> TASK STATEMENT
Among the entries below, take the line with "- *The four" and the line with "- *The collision", and output them and every line between them exactly, with nothing else.

= Beginning of Section =

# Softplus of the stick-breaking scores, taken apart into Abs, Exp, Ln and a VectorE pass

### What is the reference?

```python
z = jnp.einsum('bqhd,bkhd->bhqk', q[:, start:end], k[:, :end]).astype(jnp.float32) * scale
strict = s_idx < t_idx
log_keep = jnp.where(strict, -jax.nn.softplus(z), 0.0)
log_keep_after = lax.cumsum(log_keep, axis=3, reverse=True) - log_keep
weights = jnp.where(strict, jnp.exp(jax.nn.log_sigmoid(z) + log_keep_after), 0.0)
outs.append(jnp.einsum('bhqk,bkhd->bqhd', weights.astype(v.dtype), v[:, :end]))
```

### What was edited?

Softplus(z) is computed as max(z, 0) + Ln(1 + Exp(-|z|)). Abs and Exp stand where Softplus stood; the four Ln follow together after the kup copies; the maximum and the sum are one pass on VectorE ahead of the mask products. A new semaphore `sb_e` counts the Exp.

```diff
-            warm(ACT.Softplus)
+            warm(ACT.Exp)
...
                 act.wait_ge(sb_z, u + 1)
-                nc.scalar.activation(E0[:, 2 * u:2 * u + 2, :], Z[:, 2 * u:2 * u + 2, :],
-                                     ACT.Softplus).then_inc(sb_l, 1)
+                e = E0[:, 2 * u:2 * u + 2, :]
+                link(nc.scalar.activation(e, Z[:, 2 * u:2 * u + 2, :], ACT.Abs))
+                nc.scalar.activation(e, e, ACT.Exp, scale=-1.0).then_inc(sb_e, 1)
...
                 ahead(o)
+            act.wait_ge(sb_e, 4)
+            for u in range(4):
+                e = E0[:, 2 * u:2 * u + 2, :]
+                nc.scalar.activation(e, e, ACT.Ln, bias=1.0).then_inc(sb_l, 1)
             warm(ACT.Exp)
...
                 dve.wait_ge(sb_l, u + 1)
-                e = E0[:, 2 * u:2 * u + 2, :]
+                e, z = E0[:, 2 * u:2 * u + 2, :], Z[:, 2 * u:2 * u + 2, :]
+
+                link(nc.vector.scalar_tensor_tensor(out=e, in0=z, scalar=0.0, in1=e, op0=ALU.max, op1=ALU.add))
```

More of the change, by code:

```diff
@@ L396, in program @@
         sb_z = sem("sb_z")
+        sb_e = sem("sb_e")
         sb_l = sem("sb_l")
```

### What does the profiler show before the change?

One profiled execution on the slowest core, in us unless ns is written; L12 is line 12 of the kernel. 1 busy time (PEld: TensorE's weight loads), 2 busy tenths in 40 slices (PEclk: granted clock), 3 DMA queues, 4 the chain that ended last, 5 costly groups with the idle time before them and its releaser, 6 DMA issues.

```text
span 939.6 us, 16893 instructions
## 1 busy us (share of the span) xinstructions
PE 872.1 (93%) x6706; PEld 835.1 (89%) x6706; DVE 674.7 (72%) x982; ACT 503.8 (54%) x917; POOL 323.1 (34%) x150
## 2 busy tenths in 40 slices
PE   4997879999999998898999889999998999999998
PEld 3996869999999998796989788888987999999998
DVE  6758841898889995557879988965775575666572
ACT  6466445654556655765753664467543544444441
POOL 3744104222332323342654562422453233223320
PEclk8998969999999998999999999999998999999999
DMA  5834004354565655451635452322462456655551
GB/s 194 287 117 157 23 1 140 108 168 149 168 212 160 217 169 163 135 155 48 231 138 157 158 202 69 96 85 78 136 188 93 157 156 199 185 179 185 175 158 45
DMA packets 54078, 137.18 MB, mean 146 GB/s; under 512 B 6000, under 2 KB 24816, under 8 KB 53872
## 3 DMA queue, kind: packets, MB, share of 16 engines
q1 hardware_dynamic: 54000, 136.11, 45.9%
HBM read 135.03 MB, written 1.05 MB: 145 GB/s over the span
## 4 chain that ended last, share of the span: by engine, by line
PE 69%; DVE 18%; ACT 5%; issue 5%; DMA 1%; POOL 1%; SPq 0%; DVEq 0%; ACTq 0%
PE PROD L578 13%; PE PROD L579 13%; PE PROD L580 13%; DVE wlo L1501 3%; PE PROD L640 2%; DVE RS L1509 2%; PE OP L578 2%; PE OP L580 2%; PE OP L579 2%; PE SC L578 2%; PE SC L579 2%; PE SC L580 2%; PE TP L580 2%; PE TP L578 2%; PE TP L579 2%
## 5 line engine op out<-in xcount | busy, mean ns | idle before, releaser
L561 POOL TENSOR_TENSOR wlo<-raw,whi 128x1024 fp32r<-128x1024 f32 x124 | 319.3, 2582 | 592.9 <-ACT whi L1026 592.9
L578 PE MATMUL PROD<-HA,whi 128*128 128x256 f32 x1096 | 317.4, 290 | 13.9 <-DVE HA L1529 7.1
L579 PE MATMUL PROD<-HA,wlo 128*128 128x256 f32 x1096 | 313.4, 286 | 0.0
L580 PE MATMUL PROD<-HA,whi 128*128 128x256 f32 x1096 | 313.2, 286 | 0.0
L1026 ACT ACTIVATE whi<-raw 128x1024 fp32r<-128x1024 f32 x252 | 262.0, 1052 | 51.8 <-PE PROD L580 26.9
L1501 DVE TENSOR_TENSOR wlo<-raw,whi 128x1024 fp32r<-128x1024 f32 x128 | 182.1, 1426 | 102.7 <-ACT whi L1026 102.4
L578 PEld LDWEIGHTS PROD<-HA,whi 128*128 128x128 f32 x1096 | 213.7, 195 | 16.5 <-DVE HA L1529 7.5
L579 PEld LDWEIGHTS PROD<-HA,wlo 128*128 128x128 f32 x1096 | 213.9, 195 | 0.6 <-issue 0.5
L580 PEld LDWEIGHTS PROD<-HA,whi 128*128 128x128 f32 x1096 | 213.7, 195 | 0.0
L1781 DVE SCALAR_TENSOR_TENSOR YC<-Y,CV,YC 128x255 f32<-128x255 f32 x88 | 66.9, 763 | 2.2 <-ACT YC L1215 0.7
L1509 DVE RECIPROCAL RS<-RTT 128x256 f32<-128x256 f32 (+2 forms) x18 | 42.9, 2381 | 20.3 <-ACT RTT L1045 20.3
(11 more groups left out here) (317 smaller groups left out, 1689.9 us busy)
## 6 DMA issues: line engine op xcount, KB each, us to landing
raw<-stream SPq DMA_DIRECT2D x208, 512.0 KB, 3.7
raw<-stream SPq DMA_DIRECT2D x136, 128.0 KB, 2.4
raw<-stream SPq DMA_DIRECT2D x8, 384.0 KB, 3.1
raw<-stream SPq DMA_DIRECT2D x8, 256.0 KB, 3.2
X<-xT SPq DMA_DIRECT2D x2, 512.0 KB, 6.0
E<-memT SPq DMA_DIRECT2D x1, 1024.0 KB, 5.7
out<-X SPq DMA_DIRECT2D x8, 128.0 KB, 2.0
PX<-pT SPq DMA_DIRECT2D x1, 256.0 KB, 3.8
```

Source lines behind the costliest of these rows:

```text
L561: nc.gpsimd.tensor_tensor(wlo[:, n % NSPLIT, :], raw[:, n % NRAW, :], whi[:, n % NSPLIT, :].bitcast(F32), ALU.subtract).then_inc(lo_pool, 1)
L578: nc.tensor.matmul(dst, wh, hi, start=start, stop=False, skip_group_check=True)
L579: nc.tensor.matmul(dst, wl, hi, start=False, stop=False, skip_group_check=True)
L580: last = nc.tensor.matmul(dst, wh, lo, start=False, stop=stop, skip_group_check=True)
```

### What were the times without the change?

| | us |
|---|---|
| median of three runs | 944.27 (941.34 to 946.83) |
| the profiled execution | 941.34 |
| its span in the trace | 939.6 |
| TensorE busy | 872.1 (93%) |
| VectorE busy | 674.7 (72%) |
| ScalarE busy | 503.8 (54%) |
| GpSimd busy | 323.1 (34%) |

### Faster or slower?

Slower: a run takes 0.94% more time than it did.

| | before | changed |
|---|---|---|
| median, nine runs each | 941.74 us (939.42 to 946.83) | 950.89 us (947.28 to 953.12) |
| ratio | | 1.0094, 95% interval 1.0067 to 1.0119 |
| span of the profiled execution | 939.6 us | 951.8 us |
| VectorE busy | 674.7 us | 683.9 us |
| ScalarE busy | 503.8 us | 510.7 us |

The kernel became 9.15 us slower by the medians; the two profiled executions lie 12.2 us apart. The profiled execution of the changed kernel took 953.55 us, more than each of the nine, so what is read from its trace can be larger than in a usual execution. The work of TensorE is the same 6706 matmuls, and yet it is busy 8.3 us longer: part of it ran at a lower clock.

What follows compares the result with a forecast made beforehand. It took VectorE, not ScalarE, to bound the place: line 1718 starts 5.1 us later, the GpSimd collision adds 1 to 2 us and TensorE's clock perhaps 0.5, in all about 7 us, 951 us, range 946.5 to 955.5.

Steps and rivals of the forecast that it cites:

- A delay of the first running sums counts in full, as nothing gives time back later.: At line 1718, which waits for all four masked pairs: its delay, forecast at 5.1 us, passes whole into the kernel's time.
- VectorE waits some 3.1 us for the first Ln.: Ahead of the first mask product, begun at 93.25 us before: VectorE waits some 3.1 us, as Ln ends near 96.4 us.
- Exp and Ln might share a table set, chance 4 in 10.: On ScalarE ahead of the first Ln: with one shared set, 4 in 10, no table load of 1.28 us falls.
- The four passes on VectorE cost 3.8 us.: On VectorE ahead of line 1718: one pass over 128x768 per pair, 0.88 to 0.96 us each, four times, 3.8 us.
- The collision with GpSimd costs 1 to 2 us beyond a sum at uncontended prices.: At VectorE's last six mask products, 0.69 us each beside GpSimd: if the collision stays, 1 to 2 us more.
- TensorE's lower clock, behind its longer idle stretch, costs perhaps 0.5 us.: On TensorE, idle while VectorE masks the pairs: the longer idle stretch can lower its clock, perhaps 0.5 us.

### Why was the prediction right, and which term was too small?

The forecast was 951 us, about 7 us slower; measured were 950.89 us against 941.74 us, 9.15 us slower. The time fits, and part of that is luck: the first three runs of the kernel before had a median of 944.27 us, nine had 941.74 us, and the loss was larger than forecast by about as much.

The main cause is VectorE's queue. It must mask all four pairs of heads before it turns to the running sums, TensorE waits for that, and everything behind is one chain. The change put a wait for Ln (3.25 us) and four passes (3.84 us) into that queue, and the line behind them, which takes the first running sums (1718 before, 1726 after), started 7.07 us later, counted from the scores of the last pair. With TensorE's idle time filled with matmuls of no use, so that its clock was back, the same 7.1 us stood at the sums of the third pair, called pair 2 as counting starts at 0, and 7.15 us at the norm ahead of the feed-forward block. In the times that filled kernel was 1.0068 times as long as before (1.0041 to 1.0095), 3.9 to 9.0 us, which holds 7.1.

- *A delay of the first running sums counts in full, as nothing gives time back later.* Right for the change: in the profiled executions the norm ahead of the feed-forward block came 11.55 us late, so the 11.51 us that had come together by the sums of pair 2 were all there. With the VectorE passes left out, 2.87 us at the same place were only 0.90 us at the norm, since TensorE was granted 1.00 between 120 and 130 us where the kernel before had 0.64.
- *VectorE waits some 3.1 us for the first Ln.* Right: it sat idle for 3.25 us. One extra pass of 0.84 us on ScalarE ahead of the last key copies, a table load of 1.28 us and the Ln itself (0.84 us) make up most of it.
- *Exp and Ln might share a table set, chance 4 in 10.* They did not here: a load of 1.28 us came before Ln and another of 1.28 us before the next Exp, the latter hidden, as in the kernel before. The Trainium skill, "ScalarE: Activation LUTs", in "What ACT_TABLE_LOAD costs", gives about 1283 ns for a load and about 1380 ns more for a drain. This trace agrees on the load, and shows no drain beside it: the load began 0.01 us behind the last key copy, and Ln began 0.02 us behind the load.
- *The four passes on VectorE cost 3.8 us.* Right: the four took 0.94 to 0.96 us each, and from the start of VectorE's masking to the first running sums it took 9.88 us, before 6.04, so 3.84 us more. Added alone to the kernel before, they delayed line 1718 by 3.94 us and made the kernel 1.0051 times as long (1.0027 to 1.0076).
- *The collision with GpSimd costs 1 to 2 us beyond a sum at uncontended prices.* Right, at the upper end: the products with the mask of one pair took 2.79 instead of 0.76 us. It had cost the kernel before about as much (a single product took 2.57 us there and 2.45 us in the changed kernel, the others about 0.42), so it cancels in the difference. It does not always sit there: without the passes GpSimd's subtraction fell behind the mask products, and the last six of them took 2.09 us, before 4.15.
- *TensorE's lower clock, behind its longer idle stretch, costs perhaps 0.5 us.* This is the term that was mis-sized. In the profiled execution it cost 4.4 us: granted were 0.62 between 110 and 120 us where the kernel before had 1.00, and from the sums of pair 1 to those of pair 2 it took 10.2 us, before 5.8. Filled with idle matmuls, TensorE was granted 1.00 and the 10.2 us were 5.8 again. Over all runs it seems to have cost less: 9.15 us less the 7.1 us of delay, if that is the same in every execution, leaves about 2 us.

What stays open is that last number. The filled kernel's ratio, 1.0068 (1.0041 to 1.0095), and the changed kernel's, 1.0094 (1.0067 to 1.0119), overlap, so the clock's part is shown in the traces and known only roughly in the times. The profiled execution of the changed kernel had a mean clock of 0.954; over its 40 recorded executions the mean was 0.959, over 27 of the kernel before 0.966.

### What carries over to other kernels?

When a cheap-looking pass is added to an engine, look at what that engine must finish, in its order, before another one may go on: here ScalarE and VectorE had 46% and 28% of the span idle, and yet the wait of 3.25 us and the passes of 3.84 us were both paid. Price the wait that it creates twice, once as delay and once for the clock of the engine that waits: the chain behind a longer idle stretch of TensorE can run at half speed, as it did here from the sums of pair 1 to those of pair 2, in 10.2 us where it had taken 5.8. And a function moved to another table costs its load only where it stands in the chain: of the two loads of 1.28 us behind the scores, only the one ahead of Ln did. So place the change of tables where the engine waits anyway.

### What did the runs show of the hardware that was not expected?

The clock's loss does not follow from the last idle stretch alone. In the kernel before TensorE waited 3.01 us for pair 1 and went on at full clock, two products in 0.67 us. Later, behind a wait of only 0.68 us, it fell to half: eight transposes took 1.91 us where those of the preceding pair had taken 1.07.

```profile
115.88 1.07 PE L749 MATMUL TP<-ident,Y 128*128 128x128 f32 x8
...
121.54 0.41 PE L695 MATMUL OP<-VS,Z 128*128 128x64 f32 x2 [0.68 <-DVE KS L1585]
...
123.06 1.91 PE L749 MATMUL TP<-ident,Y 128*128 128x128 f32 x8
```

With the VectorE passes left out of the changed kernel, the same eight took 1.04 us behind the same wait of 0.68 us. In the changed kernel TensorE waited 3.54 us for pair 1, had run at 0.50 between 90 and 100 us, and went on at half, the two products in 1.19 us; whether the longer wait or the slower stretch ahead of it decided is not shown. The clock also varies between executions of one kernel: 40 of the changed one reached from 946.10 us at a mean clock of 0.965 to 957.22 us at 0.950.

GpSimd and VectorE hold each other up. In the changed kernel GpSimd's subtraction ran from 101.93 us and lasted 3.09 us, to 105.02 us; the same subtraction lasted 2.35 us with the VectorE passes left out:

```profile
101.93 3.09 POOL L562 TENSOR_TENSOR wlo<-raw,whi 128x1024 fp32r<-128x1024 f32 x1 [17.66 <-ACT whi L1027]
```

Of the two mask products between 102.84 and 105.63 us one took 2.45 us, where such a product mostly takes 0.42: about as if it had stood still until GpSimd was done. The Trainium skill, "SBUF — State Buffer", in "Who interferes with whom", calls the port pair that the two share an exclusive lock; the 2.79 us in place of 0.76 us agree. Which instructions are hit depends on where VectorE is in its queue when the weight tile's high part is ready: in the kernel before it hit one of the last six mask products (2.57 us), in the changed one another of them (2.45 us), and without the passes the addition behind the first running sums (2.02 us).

= End of Section =

> TASK SOLUTION
- *The four passes on VectorE cost 3.8 us.* Right: the four took 0.94 to 0.96 us each, and from the start of VectorE's masking to the first running sums it took 9.88 us, before 6.04, so 3.84 us more. Added alone to the kernel before, they delayed line 1718 by 3.94 us and made the kernel 1.0051 times as long (1.0027 to 1.0076).
- *The collision with GpSimd costs 1 to 2 us beyond a sum at uncontended prices.* Right, at the upper end: the products with the mask of one pair took 2.79 instead of 0.76 us. It had cost the kernel before about as much (a single product took 2.57 us there and 2.45 us in the changed kernel, the others about 0.42), so it cancels in the difference. It does not always sit there: without the passes GpSimd's subtraction fell behind the mask products, and the last six of them took 2.09 us, before 4.15.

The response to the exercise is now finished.